**To do**:
All that is wanted is a word-for-word copy of the data from its first line to the line containing "w_out_even: float32 [1, 1024, 1024]", both included.

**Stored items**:
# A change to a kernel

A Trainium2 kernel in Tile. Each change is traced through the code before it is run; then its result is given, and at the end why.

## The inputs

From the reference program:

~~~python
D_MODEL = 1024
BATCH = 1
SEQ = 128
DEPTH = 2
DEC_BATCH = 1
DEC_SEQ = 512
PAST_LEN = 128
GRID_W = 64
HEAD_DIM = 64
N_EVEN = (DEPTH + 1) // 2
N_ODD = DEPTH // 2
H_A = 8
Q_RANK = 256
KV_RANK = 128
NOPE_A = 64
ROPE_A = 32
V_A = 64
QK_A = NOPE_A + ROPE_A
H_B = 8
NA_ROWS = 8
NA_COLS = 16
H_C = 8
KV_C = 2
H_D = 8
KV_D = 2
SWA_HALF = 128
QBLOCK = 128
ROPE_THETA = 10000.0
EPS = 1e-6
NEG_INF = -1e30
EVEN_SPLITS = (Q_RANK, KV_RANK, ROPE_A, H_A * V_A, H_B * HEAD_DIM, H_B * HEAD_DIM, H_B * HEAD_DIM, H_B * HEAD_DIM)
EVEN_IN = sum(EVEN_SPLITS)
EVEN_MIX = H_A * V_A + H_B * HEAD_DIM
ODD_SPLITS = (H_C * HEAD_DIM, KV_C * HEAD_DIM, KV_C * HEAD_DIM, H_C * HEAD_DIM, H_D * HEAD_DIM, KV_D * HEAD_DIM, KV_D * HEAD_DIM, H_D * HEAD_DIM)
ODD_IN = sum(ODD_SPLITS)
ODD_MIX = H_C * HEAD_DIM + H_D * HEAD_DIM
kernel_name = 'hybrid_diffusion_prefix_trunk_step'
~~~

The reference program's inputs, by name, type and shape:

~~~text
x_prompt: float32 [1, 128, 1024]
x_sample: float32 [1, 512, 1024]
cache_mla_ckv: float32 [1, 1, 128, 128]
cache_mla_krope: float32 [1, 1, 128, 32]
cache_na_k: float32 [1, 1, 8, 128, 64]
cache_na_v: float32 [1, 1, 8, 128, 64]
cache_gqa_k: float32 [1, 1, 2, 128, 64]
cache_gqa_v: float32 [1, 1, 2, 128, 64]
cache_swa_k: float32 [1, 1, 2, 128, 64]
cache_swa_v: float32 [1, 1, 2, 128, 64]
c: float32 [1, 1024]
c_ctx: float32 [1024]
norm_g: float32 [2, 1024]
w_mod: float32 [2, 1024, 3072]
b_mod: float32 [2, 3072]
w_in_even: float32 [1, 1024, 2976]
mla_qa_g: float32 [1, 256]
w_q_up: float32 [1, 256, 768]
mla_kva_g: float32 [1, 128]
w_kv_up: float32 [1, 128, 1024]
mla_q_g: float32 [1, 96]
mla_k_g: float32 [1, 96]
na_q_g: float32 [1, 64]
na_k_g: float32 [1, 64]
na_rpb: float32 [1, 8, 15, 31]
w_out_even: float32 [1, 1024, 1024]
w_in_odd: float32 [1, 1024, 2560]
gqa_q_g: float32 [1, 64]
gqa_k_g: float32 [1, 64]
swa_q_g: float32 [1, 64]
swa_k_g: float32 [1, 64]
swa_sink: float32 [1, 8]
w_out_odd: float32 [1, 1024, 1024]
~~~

**Output for this task**:
# A change to a kernel

A Trainium2 kernel in Tile. Each change is traced through the code before it is run; then its result is given, and at the end why.

## The inputs

From the reference program:

~~~python
D_MODEL = 1024
BATCH = 1
SEQ = 128
DEPTH = 2
DEC_BATCH = 1
DEC_SEQ = 512
PAST_LEN = 128
GRID_W = 64
HEAD_DIM = 64
N_EVEN = (DEPTH + 1) // 2
N_ODD = DEPTH // 2
H_A = 8
Q_RANK = 256
KV_RANK = 128
NOPE_A = 64
ROPE_A = 32
V_A = 64
QK_A = NOPE_A + ROPE_A
H_B = 8
NA_ROWS = 8
NA_COLS = 16
H_C = 8
KV_C = 2
H_D = 8
KV_D = 2
SWA_HALF = 128
QBLOCK = 128
ROPE_THETA = 10000.0
EPS = 1e-6
NEG_INF = -1e30
EVEN_SPLITS = (Q_RANK, KV_RANK, ROPE_A, H_A * V_A, H_B * HEAD_DIM, H_B * HEAD_DIM, H_B * HEAD_DIM, H_B * HEAD_DIM)
EVEN_IN = sum(EVEN_SPLITS)
EVEN_MIX = H_A * V_A + H_B * HEAD_DIM
ODD_SPLITS = (H_C * HEAD_DIM, KV_C * HEAD_DIM, KV_C * HEAD_DIM, H_C * HEAD_DIM, H_D * HEAD_DIM, KV_D * HEAD_DIM, KV_D * HEAD_DIM, H_D * HEAD_DIM)
ODD_IN = sum(ODD_SPLITS)
ODD_MIX = H_C * HEAD_DIM + H_D * HEAD_DIM
kernel_name = 'hybrid_diffusion_prefix_trunk_step'
~~~

The reference program's inputs, by name, type and shape:

~~~text
x_prompt: float32 [1, 128, 1024]
x_sample: float32 [1, 512, 1024]
cache_mla_ckv: float32 [1, 1, 128, 128]
cache_mla_krope: float32 [1, 1, 128, 32]
cache_na_k: float32 [1, 1, 8, 128, 64]
cache_na_v: float32 [1, 1, 8, 128, 64]
cache_gqa_k: float32 [1, 1, 2, 128, 64]
cache_gqa_v: float32 [1, 1, 2, 128, 64]
cache_swa_k: float32 [1, 1, 2, 128, 64]
cache_swa_v: float32 [1, 1, 2, 128, 64]
c: float32 [1, 1024]
c_ctx: float32 [1024]
norm_g: float32 [2, 1024]
w_mod: float32 [2, 1024, 3072]
b_mod: float32 [2, 3072]
w_in_even: float32 [1, 1024, 2976]
mla_qa_g: float32 [1, 256]
w_q_up: float32 [1, 256, 768]
mla_kva_g: float32 [1, 128]
w_kv_up: float32 [1, 128, 1024]
mla_q_g: float32 [1, 96]
mla_k_g: float32 [1, 96]
na_q_g: float32 [1, 64]
na_k_g: float32 [1, 64]
na_rpb: float32 [1, 8, 15, 31]
w_out_even: float32 [1, 1024, 1024]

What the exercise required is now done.